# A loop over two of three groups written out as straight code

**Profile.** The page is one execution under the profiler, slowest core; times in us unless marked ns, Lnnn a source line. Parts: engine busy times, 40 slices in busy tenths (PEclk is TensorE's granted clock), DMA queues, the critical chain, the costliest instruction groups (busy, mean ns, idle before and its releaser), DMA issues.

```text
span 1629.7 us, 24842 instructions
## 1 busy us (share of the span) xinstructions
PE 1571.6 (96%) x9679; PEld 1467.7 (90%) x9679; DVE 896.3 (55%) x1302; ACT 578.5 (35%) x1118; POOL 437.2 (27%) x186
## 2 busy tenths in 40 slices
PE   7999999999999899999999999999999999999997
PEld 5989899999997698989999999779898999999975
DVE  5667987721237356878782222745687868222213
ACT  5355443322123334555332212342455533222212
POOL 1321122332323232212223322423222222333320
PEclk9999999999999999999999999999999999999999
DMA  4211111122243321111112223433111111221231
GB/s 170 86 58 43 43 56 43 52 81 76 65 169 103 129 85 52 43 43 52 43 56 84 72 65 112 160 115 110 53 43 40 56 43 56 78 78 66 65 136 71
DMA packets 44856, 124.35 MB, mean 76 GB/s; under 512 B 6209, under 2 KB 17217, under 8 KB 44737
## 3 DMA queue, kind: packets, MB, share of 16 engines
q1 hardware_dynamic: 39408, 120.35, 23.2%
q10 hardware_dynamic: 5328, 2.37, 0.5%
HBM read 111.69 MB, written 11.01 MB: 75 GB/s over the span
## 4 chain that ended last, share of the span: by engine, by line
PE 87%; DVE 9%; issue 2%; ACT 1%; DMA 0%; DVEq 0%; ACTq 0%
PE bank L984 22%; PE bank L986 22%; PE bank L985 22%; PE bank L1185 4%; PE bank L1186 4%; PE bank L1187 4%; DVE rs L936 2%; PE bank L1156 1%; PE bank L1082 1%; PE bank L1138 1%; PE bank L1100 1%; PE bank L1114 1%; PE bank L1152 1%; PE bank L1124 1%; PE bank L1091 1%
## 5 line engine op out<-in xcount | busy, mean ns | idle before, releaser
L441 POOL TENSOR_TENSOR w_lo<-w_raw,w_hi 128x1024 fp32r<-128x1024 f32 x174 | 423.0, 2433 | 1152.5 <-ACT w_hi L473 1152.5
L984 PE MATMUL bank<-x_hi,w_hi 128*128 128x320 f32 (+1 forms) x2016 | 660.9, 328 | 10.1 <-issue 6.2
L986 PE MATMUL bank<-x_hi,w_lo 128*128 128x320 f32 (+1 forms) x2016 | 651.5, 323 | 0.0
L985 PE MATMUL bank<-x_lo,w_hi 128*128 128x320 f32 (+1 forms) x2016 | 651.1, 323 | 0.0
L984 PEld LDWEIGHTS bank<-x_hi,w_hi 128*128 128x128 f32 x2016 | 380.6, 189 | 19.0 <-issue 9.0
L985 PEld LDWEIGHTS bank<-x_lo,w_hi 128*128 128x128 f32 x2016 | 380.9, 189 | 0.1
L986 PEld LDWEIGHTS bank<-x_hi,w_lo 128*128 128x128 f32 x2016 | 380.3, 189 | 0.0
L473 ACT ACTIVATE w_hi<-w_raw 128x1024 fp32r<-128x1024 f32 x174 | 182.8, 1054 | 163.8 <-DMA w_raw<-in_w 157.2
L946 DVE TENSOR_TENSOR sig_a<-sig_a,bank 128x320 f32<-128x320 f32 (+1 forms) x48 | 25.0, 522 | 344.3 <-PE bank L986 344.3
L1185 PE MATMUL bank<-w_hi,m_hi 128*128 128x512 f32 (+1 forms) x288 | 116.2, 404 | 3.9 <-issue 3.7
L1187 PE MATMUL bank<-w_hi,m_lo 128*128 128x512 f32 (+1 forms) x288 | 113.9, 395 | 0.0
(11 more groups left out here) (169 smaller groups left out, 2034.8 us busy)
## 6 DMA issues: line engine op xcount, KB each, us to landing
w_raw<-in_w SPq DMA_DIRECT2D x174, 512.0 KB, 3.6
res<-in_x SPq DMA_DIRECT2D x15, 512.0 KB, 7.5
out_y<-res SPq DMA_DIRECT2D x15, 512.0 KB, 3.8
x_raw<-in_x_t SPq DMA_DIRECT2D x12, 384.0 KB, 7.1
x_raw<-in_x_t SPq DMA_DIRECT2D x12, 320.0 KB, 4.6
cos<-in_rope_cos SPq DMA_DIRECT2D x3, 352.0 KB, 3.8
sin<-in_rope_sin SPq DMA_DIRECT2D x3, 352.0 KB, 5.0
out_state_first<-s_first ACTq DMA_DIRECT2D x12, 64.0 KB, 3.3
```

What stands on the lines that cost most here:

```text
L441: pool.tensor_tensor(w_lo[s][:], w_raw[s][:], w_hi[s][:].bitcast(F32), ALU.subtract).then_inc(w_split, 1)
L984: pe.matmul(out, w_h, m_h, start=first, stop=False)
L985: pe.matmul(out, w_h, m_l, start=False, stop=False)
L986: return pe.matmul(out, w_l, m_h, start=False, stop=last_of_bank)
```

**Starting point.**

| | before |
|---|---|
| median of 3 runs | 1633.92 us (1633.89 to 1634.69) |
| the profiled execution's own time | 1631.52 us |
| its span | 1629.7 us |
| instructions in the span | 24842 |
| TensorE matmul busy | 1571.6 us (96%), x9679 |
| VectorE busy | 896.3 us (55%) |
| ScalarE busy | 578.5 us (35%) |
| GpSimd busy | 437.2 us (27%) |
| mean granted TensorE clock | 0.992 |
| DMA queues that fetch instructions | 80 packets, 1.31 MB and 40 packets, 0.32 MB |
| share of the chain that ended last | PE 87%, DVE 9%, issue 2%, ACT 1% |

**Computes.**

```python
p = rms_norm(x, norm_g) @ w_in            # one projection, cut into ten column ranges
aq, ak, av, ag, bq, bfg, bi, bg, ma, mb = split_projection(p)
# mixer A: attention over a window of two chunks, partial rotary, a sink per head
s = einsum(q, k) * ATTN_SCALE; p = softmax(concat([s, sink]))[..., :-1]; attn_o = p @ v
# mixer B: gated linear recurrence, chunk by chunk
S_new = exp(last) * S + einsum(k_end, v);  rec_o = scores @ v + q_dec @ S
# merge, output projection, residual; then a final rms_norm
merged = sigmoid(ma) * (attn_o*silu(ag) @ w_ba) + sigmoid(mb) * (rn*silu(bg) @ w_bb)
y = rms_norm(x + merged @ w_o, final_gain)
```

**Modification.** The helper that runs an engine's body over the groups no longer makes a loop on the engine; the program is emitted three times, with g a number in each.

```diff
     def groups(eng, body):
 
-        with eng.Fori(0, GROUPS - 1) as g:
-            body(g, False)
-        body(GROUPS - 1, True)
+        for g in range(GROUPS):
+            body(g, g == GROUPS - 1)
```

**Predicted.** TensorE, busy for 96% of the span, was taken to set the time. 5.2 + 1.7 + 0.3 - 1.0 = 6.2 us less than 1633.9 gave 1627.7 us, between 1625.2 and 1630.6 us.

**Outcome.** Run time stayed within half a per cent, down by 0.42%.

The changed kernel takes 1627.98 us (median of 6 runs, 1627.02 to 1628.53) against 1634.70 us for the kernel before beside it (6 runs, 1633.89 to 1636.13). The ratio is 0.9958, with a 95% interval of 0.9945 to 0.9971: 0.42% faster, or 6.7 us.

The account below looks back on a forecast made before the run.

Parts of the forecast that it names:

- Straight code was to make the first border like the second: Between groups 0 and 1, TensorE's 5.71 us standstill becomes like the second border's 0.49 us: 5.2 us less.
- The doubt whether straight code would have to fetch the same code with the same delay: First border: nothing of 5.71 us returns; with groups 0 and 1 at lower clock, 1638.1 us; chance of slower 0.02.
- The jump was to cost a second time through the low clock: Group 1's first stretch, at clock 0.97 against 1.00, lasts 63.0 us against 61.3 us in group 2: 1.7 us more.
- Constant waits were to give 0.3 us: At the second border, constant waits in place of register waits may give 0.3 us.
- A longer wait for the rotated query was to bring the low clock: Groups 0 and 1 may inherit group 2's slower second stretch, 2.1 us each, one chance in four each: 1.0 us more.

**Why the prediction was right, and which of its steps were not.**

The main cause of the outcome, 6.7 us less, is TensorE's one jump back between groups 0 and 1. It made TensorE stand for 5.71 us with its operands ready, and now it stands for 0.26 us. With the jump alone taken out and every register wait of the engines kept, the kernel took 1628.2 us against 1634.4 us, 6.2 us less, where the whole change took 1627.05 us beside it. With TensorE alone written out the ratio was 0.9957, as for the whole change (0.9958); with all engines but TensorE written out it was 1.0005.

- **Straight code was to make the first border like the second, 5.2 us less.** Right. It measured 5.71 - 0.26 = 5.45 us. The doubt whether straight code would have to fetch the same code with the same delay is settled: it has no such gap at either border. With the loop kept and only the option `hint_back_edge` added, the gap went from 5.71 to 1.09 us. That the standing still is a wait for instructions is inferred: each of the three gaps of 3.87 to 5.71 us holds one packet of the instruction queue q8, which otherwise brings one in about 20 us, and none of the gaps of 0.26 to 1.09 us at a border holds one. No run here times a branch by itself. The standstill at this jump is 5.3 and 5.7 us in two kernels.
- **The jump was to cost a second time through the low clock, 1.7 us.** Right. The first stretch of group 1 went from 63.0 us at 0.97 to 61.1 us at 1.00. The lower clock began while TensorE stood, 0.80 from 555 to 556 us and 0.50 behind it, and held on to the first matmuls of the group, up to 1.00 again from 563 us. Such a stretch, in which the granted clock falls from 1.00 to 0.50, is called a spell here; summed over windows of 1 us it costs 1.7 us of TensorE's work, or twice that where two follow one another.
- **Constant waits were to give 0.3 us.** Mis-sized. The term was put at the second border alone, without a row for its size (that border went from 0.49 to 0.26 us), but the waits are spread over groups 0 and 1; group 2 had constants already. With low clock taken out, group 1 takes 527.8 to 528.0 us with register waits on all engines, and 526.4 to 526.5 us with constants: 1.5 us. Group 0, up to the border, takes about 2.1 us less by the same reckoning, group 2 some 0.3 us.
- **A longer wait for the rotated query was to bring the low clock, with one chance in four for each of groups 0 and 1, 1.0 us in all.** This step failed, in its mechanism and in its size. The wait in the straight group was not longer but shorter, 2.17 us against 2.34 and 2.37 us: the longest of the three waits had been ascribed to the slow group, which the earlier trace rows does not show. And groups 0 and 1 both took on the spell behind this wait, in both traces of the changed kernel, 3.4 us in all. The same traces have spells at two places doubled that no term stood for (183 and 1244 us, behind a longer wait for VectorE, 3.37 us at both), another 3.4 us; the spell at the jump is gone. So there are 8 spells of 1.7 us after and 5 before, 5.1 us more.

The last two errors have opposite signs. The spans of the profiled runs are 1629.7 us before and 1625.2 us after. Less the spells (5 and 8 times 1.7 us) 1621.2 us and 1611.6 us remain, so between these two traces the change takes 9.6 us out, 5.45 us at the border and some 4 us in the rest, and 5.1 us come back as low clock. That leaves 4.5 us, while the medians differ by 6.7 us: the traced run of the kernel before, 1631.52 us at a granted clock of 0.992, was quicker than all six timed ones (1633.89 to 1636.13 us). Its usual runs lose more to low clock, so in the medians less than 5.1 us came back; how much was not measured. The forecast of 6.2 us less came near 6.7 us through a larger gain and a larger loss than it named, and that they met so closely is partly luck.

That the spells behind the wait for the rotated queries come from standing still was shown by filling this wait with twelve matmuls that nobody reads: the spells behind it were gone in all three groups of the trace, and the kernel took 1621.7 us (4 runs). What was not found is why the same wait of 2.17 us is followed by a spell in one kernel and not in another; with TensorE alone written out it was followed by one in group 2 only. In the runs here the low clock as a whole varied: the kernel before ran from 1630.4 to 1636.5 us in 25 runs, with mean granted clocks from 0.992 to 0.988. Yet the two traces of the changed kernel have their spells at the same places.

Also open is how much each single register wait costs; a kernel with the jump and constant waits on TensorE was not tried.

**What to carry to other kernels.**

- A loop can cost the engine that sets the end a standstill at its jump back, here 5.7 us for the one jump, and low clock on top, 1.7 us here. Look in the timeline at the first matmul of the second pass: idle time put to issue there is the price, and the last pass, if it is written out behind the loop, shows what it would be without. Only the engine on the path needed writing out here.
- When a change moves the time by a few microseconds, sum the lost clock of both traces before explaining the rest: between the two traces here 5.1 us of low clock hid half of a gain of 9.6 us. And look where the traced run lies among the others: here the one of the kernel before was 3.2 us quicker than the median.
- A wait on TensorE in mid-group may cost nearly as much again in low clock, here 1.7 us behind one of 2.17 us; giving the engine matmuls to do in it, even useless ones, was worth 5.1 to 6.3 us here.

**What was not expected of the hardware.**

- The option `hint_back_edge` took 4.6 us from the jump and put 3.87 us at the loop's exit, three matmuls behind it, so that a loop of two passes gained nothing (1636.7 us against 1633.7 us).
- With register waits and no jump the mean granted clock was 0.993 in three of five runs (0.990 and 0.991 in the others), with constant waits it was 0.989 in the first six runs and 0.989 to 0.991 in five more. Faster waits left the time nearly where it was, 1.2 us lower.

• • • • •

◆ WHAT NEEDS TO BE DONE ◆
Only the lines with "issues" are needed; find them in the records and copy each one.

◆ ANSWER TO THE EXERCISE ◆
**Profile.** The page is one execution under the profiler, slowest core; times in us unless marked ns, Lnnn a source line. Parts: engine busy times, 40 slices in busy tenths (PEclk is TensorE's granted clock), DMA queues, the critical chain, the costliest instruction groups (busy, mean ns, idle before and its releaser), DMA issues.
## 6 DMA issues: line engine op xcount, KB each, us to landing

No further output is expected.